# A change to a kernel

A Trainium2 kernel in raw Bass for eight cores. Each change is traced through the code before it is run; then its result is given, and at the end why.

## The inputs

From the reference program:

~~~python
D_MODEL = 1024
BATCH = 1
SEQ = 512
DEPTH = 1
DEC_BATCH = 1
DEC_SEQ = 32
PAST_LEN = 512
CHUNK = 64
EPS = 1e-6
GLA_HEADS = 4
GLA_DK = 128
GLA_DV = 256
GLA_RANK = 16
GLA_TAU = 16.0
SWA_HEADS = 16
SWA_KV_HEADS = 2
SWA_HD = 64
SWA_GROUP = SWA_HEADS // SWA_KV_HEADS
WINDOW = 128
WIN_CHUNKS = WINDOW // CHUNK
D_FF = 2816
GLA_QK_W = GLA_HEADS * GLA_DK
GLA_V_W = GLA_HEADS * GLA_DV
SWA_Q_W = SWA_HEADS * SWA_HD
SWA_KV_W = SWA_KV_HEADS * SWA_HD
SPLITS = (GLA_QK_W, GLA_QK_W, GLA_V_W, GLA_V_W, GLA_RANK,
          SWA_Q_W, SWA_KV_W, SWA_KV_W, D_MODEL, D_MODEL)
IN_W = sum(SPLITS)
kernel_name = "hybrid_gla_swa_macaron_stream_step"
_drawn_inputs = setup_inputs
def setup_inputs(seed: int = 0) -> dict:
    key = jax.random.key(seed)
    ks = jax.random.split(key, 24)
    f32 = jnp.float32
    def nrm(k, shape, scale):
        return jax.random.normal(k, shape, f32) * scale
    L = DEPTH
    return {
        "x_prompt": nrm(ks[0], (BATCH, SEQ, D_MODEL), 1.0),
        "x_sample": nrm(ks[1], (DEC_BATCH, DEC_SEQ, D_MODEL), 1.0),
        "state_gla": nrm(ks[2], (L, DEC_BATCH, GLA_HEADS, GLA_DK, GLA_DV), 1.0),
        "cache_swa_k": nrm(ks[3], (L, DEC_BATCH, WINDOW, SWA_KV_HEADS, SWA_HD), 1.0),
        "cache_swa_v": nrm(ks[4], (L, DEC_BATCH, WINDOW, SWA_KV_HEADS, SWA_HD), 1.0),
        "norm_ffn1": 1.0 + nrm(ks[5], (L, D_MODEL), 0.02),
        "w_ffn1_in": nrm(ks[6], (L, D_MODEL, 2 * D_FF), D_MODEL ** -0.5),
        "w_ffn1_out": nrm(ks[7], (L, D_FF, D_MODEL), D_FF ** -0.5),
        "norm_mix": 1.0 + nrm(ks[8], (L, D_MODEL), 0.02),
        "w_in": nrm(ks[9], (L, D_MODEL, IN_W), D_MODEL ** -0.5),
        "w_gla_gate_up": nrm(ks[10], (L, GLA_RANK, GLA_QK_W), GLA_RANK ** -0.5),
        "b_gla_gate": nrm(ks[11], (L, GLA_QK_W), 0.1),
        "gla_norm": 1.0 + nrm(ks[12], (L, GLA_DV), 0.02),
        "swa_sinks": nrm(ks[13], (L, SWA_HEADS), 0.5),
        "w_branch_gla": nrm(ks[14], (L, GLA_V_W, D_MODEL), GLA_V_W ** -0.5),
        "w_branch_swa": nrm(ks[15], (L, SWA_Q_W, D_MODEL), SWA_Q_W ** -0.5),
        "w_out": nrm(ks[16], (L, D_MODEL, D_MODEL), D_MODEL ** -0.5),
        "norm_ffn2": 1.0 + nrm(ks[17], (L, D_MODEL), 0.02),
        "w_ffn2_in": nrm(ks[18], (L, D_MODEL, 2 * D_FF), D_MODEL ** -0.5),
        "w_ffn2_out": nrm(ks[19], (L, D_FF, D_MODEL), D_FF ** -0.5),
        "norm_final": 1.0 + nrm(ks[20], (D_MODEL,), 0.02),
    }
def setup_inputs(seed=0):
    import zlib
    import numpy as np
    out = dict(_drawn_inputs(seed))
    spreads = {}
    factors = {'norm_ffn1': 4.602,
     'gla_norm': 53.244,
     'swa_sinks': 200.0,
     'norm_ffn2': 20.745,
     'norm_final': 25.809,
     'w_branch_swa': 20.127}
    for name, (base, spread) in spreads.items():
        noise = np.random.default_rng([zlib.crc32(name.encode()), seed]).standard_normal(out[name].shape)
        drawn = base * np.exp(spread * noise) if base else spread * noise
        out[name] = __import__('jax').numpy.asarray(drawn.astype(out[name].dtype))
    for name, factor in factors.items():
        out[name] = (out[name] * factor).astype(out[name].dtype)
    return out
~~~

(Instructions to follow): Lines of the listing above that contain the word "change" must all be copied.

(Response below):
# A change to a kernel
A Trainium2 kernel in raw Bass for eight cores. Each change is traced through the code before it is run; then its result is given, and at the end why.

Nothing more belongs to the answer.